*** SOURCE MATERIAL ***

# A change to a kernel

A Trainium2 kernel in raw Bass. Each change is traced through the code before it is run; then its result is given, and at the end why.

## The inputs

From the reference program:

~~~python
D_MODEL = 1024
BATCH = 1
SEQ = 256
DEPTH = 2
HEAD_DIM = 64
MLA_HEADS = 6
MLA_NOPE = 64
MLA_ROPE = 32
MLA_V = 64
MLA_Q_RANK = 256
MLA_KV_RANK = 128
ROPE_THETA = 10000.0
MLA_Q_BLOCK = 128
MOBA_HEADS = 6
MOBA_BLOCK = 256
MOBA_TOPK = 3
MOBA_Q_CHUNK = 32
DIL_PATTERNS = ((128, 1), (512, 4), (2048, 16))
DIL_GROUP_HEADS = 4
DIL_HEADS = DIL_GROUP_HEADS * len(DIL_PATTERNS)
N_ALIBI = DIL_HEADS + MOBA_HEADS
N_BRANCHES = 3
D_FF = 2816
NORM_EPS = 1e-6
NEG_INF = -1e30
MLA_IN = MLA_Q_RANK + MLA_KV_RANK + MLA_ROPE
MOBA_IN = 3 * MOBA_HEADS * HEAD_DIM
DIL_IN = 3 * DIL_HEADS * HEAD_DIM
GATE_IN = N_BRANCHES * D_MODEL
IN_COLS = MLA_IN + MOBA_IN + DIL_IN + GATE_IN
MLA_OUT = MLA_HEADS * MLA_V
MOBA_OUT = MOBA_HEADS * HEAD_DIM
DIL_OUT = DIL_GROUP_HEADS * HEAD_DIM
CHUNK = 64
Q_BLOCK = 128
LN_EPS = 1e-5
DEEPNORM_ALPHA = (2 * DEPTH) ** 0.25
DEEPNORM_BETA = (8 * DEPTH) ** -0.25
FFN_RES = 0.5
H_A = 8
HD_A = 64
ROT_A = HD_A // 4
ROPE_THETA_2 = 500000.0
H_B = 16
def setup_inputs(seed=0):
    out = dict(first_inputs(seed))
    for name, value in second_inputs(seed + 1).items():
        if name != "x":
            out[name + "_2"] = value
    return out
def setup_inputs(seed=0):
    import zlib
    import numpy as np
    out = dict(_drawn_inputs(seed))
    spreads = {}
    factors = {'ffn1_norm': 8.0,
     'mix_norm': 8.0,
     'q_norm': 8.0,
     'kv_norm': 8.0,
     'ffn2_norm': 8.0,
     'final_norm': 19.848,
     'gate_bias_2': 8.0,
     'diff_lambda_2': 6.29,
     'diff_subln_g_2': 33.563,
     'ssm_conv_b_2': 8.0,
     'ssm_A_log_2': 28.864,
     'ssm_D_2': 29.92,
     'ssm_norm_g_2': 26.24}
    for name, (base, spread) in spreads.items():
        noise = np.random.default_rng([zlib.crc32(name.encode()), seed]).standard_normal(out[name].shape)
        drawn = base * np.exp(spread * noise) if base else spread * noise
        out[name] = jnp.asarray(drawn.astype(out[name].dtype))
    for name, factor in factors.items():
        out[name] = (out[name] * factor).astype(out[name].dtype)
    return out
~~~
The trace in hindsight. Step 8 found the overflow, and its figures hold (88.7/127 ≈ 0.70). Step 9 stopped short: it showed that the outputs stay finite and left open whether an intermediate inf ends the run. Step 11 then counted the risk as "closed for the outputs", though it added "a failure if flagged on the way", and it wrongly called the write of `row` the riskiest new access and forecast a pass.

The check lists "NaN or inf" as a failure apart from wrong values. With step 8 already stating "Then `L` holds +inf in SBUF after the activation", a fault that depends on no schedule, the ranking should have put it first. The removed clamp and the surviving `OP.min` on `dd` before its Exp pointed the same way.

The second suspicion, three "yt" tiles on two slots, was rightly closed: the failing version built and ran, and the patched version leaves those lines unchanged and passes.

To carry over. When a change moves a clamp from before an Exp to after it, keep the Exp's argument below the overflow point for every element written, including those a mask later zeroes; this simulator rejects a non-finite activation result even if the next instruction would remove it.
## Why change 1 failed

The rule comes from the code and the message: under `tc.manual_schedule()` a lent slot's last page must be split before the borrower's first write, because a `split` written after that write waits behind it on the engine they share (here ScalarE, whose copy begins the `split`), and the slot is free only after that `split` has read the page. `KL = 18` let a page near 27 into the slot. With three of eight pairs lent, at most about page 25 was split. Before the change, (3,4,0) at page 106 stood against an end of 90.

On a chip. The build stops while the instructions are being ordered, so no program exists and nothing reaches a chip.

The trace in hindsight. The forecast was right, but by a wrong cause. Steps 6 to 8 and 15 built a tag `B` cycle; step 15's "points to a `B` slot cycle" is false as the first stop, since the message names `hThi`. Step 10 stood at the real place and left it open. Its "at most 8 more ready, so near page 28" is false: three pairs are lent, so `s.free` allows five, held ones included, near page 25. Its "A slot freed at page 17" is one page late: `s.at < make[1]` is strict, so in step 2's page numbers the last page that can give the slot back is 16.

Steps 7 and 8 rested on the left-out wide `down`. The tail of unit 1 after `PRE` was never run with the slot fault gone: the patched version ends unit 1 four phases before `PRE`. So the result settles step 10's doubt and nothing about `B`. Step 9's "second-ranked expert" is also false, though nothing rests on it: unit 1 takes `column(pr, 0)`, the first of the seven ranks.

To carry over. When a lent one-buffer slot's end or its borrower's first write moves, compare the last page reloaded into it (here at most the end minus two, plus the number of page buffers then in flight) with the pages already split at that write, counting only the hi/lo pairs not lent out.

*** End of SOURCE MATERIAL ***

EXERCISE DETAILS: Find each line above that contains "dict", and copy those lines.

SOLUTION BELOW:
    out = dict(first_inputs(seed))
    out = dict(_drawn_inputs(seed))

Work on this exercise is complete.